= WHAT YOU ARE ASKED TO DO =
Among the entries below, please repeat exactly and only the lines from the line containing "## The reference" to the line containing "xf = x.astype(jnp.float32)", both lines included.

= DATA =
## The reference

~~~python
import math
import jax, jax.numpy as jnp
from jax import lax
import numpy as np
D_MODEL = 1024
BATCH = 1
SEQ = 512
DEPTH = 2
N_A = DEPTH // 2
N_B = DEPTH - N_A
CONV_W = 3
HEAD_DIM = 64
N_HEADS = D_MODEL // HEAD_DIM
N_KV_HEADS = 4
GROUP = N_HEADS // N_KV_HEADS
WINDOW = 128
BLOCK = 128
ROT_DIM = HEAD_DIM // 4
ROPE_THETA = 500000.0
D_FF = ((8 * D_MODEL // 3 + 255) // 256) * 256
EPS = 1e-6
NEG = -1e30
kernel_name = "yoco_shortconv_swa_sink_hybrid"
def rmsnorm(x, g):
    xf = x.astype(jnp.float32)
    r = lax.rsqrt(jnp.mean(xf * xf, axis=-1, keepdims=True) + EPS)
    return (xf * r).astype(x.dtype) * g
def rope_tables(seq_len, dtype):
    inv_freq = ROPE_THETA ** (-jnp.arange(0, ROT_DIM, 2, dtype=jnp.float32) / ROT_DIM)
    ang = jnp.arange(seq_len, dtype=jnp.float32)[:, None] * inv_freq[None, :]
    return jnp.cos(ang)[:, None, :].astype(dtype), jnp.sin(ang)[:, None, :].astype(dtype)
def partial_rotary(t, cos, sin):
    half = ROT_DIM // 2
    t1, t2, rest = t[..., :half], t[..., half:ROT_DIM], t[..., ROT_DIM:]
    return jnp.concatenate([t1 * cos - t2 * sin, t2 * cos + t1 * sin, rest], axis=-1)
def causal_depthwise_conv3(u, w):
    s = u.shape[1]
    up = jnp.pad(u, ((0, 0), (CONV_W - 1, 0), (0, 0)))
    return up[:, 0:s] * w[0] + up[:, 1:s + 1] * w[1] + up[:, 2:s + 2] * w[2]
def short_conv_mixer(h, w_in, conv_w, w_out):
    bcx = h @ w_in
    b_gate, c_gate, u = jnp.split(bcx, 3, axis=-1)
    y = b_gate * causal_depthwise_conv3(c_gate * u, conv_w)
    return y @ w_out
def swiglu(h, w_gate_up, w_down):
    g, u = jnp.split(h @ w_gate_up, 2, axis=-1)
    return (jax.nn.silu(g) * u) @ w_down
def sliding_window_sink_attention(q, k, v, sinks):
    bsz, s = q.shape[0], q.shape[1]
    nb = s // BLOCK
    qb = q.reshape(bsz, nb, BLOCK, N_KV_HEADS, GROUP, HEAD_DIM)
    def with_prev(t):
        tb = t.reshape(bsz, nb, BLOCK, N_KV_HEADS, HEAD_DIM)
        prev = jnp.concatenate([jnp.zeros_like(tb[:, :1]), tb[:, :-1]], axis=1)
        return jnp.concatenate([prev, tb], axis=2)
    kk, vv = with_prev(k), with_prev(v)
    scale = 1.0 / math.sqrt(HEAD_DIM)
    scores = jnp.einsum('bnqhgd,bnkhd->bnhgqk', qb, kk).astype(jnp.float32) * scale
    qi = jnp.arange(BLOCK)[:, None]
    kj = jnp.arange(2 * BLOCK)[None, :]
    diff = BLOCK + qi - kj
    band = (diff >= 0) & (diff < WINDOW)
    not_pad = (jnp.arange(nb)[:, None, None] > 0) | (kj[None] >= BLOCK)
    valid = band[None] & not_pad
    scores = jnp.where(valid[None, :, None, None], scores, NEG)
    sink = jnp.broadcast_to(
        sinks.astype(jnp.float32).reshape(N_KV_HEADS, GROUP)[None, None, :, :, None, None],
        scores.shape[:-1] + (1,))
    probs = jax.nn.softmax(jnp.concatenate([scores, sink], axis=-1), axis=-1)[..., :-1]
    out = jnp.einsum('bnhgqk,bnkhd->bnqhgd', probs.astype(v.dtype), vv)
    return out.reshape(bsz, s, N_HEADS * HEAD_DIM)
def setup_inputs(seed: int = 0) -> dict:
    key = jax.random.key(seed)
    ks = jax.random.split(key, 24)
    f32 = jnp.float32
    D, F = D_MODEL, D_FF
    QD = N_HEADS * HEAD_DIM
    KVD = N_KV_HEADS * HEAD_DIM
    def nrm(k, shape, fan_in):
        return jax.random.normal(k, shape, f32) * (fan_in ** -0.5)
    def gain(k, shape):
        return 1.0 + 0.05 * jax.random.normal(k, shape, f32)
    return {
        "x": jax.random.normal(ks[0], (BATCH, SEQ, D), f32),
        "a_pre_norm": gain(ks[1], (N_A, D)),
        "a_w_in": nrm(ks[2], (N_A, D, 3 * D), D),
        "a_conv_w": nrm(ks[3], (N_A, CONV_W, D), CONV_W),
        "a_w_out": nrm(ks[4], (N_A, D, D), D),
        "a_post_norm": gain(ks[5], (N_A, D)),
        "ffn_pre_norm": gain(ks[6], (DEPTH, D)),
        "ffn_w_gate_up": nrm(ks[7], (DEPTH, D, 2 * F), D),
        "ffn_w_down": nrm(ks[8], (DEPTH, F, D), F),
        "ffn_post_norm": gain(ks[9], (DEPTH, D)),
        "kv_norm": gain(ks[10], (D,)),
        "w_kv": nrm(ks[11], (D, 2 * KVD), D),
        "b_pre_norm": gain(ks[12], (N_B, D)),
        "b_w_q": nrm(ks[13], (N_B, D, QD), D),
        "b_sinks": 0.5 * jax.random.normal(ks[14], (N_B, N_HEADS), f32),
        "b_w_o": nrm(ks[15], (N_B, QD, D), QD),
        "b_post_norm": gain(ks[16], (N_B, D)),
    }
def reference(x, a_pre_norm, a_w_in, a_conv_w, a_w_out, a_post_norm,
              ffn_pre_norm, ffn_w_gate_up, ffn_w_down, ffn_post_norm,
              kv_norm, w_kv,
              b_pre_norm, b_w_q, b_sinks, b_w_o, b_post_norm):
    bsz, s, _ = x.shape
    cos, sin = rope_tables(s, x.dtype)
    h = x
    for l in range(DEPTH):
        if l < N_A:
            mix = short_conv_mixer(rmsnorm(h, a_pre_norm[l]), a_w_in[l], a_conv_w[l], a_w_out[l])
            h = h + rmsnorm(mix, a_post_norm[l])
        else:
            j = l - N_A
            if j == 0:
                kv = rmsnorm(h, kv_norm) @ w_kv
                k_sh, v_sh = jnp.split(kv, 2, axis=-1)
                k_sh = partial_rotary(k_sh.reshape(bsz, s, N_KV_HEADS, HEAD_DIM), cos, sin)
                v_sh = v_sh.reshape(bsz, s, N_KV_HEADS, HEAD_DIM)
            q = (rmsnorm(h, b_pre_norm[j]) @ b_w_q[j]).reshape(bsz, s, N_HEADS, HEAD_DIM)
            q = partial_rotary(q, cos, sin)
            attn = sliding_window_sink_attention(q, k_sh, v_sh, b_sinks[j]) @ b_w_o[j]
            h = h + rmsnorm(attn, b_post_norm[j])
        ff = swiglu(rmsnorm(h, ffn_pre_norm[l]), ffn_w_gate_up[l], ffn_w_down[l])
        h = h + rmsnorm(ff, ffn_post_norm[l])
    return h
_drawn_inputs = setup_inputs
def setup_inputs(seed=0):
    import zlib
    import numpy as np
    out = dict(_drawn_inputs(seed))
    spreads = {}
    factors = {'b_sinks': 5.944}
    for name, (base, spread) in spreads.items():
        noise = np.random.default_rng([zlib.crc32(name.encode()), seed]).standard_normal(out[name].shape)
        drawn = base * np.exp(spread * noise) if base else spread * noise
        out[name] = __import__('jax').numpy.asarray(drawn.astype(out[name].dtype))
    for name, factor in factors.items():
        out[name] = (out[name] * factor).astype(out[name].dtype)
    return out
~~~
==
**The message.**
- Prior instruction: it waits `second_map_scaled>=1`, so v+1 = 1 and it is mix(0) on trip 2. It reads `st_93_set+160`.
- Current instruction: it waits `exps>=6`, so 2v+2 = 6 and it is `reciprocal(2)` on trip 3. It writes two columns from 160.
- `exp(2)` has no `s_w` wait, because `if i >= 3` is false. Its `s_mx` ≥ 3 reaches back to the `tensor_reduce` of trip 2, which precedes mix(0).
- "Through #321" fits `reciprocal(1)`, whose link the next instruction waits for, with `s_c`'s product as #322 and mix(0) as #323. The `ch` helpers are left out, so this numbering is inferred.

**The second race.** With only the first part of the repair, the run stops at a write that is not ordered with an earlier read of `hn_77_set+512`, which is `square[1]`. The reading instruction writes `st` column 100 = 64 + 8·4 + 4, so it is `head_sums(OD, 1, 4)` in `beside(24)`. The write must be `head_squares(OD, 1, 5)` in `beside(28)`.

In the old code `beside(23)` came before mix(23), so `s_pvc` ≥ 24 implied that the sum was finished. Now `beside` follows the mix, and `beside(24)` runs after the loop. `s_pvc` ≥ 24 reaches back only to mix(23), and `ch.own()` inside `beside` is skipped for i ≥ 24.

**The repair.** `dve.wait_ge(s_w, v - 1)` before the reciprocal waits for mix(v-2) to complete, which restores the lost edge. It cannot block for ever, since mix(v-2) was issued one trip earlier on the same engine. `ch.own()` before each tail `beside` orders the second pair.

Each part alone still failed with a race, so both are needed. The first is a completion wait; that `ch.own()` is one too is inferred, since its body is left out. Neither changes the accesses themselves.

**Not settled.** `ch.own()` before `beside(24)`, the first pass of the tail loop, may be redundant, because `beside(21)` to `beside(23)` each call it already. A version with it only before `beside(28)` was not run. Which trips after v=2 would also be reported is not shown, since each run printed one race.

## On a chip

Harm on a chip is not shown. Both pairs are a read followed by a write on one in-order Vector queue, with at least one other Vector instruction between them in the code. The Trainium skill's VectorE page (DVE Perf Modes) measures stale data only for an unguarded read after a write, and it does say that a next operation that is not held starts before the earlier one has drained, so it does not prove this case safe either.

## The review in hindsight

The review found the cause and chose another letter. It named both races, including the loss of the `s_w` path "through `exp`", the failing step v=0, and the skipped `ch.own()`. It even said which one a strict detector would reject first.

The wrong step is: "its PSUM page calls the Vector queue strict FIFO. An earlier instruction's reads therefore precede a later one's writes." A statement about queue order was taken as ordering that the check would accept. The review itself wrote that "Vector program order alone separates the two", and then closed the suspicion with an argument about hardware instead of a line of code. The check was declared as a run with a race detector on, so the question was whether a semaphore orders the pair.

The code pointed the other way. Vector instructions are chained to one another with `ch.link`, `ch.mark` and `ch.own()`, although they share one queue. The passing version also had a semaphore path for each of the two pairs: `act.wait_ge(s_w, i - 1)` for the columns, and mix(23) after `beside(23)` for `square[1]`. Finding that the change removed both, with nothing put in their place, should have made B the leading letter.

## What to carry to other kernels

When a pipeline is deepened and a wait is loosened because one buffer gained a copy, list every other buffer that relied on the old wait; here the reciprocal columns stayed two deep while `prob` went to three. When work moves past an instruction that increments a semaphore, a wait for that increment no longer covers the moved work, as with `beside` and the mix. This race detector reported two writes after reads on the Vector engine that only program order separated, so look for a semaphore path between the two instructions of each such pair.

= FINAL ANSWER =
## The reference

~~~python
import math
import jax, jax.numpy as jnp
from jax import lax
import numpy as np
D_MODEL = 1024
BATCH = 1
SEQ = 512
DEPTH = 2
N_A = DEPTH // 2
N_B = DEPTH - N_A
CONV_W = 3
HEAD_DIM = 64
N_HEADS = D_MODEL // HEAD_DIM
N_KV_HEADS = 4
GROUP = N_HEADS // N_KV_HEADS
WINDOW = 128
BLOCK = 128
ROT_DIM = HEAD_DIM // 4
ROPE_THETA = 500000.0
D_FF = ((8 * D_MODEL // 3 + 255) // 256) * 256
EPS = 1e-6
NEG = -1e30
kernel_name = "yoco_shortconv_swa_sink_hybrid"
def rmsnorm(x, g):
    xf = x.astype(jnp.float32)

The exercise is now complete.